• **What is needed**
All lines in the entries below that hold "LDWEIGHTS" make up the answer.

+---+

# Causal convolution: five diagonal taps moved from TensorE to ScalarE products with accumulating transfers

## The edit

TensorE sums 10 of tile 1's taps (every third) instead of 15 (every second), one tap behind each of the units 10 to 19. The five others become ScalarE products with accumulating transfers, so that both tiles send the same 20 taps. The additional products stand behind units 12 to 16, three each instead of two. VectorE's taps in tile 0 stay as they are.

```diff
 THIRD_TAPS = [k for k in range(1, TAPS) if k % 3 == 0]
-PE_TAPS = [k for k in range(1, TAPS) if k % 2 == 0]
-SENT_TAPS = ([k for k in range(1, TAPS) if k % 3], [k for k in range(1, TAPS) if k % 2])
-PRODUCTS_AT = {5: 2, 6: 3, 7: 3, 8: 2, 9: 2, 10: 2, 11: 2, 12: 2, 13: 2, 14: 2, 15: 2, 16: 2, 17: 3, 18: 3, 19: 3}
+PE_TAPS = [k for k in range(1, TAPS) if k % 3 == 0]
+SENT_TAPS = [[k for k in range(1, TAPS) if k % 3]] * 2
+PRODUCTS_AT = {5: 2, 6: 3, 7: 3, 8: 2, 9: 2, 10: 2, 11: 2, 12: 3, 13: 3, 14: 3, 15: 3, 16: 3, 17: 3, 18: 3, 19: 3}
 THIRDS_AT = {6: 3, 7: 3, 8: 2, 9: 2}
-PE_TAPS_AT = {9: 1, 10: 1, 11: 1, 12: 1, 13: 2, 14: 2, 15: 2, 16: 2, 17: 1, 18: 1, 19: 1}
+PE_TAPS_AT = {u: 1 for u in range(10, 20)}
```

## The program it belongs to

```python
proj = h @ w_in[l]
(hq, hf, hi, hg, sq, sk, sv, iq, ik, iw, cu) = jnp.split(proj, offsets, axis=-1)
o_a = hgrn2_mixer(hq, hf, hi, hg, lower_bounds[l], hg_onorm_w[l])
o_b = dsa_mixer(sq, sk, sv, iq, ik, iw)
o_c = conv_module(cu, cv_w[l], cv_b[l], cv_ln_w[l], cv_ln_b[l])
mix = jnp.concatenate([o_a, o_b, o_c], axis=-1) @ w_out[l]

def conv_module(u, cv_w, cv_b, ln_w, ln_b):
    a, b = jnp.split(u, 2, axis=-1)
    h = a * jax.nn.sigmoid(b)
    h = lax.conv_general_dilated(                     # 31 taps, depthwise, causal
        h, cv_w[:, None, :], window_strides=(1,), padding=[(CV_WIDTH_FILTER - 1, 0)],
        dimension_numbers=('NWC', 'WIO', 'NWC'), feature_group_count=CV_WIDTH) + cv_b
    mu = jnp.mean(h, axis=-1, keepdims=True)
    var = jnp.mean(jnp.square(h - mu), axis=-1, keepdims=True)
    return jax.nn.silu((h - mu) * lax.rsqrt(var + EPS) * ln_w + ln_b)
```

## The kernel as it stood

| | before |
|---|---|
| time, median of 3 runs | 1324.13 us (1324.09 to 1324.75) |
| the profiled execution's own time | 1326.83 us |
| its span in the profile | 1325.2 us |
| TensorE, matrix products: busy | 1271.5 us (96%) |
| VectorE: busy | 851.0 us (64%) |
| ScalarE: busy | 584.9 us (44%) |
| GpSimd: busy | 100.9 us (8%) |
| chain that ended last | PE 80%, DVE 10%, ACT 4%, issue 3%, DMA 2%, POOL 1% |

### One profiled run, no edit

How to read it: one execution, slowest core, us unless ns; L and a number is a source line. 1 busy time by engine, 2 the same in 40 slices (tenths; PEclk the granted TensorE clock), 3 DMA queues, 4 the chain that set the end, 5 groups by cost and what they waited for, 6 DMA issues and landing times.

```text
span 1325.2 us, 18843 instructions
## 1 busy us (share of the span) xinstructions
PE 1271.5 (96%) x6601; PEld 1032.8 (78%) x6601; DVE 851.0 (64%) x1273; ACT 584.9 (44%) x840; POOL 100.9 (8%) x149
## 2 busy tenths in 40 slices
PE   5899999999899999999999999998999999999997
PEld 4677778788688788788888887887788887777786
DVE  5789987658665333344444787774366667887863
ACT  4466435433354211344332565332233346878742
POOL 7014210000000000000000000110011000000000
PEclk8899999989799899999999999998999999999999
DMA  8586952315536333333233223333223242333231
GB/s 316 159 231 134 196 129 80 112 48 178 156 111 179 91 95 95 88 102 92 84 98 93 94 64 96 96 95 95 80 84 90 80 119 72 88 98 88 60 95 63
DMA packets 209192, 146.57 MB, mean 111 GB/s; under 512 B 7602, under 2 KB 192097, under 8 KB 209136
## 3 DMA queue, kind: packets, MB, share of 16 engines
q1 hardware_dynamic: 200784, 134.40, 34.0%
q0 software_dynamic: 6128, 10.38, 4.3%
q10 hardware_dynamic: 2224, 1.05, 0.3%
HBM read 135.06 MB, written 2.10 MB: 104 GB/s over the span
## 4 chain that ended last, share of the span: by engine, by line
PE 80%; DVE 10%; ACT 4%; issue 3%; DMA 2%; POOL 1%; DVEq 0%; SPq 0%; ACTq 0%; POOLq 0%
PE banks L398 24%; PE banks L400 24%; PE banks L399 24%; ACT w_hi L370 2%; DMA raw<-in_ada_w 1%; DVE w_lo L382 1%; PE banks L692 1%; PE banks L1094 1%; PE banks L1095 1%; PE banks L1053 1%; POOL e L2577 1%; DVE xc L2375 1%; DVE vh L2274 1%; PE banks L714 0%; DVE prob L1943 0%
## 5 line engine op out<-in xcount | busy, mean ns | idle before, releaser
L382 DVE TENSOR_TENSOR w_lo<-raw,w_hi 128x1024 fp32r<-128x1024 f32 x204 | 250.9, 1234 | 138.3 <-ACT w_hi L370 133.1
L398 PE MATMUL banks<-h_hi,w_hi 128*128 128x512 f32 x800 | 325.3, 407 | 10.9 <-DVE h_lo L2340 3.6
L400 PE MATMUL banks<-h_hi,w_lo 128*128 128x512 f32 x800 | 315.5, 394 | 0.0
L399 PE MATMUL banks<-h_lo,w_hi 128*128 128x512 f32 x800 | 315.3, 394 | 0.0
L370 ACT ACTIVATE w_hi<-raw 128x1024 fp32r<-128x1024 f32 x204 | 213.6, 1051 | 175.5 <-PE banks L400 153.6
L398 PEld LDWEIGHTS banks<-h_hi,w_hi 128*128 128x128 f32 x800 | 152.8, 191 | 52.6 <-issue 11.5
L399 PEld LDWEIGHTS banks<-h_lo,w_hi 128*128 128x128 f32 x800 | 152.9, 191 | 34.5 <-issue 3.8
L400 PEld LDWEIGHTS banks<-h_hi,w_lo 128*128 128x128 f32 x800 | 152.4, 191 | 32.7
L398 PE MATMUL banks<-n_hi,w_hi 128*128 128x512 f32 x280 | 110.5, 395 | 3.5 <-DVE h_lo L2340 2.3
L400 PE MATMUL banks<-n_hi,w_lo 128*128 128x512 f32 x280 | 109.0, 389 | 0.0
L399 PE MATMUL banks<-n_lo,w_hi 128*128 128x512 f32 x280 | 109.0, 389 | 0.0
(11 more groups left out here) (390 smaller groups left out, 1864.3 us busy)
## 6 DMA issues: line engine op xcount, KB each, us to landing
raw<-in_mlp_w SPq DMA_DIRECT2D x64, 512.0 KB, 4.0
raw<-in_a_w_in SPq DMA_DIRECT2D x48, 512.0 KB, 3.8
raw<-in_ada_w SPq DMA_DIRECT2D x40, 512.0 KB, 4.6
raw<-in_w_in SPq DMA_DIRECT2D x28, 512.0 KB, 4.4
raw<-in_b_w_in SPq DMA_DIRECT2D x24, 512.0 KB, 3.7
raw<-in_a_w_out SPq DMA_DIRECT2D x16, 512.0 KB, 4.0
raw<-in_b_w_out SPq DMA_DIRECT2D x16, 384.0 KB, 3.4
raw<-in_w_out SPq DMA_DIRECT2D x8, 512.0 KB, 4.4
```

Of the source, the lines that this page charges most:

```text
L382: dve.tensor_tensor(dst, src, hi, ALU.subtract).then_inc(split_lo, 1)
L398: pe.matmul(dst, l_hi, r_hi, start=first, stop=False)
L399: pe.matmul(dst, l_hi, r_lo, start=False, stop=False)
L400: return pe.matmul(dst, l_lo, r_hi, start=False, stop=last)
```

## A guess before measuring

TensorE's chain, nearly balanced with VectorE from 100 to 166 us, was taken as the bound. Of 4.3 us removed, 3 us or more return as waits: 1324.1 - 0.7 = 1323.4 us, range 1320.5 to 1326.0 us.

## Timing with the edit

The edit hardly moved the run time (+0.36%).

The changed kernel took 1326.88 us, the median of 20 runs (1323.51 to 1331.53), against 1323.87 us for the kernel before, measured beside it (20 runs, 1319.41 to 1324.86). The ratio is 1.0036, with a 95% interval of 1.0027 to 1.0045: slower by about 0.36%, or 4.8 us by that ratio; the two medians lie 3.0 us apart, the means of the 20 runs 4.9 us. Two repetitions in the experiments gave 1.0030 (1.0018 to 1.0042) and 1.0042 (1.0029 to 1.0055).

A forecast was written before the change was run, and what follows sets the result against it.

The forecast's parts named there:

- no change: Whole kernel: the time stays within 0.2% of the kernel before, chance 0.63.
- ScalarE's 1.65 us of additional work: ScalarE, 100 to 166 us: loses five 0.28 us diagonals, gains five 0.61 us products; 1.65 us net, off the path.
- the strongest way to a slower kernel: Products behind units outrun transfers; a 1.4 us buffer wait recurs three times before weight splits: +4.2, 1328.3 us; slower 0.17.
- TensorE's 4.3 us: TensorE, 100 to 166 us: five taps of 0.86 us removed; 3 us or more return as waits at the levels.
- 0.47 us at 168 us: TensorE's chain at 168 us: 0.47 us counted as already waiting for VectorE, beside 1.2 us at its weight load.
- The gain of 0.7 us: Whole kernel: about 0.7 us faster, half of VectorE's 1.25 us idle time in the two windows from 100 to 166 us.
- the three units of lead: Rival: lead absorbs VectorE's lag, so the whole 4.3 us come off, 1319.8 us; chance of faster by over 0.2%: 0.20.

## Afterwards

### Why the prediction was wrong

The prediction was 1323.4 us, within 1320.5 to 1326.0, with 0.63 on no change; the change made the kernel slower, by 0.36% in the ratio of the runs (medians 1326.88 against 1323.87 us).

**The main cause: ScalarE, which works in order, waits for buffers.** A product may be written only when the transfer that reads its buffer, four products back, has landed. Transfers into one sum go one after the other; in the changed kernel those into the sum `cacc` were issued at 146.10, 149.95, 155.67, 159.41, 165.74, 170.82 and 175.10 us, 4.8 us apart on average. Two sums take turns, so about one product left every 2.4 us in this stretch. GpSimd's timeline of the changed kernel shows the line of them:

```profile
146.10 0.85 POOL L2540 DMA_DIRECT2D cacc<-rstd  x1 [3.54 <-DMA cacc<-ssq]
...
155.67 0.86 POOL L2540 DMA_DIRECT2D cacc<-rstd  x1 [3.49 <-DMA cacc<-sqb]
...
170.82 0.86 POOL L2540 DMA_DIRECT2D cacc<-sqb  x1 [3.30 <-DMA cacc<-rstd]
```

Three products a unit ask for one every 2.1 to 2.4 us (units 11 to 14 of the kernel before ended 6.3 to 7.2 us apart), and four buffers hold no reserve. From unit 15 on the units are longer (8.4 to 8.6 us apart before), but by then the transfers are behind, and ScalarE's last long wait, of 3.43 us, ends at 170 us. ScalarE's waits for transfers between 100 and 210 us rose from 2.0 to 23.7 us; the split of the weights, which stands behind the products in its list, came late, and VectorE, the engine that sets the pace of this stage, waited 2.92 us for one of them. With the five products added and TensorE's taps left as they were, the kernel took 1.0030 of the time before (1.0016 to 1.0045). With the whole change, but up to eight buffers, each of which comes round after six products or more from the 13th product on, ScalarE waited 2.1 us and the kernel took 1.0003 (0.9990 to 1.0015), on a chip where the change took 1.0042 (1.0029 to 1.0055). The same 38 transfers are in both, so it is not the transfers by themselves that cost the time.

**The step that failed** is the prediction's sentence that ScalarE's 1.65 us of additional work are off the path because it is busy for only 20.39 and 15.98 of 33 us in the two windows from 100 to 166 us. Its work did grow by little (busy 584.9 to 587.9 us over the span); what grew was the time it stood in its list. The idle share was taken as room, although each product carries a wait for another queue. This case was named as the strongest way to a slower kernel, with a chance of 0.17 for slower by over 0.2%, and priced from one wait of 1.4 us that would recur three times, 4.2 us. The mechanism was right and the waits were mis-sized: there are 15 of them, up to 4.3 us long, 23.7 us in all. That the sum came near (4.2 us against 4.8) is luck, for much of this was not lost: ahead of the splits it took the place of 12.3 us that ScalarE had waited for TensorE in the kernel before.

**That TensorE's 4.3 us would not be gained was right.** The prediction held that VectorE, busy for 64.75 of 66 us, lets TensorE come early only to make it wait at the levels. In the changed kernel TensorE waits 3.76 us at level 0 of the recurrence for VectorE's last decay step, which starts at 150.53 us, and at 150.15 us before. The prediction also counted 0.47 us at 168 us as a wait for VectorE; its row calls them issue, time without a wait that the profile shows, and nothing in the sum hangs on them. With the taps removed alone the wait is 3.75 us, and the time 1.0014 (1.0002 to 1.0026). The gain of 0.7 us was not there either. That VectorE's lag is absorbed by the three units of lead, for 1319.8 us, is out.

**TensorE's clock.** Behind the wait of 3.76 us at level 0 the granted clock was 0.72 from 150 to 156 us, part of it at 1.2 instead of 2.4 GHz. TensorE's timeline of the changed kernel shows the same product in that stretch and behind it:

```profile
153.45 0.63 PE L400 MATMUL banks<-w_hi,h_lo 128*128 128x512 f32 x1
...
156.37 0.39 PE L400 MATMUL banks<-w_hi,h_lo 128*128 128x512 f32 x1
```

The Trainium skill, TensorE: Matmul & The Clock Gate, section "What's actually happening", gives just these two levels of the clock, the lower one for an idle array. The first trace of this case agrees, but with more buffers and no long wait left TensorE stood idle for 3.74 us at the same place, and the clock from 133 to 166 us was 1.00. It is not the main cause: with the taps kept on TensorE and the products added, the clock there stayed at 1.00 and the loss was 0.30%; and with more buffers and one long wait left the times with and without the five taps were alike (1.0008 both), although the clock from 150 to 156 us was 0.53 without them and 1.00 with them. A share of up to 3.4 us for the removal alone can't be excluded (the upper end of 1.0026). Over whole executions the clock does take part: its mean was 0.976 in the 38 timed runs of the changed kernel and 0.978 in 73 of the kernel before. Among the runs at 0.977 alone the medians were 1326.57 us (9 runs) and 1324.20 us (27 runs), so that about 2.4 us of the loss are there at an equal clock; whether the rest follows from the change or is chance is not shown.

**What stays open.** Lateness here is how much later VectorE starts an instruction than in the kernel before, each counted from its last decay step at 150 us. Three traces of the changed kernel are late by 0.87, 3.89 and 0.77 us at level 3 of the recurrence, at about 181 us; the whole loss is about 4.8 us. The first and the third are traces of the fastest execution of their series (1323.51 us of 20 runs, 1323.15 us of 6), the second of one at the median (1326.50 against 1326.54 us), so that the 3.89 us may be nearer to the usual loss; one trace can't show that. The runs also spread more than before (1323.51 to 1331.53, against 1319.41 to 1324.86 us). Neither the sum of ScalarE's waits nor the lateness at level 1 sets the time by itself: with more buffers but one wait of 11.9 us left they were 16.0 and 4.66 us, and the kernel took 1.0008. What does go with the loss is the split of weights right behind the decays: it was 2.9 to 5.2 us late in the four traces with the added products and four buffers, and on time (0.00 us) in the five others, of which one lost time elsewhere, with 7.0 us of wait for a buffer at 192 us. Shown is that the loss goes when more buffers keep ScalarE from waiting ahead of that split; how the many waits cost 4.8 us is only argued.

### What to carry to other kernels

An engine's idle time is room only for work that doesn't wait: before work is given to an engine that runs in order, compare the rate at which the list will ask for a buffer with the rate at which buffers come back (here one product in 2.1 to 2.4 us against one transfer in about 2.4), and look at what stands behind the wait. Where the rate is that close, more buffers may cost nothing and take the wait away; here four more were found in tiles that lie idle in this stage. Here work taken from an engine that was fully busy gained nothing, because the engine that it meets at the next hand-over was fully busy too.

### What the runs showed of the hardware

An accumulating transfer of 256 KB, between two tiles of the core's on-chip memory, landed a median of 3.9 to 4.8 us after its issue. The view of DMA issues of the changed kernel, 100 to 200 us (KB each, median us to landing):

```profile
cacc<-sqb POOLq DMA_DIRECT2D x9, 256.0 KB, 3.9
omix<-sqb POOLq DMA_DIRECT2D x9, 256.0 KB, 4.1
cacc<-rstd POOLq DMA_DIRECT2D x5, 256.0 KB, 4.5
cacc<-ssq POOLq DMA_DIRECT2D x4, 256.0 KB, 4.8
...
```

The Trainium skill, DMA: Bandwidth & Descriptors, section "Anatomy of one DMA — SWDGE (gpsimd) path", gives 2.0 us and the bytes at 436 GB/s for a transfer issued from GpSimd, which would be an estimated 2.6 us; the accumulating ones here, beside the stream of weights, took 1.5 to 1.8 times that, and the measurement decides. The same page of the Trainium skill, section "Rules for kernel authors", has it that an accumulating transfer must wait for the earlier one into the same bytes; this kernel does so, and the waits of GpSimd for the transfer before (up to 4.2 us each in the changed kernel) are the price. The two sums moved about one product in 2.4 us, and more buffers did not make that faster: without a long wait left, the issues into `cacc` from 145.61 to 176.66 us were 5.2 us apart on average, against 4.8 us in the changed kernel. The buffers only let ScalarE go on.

+---+

• **Response below**
L398 PEld LDWEIGHTS banks<-h_hi,w_hi 128*128 128x128 f32 x800 | 152.8, 191 | 52.6 <-issue 11.5
L399 PEld LDWEIGHTS banks<-h_lo,w_hi 128*128 128x128 f32 x800 | 152.9, 191 | 34.5 <-issue 3.8
L400 PEld LDWEIGHTS banks<-h_hi,w_lo 128*128 128x128 f32 x800 | 152.4, 191 | 32.7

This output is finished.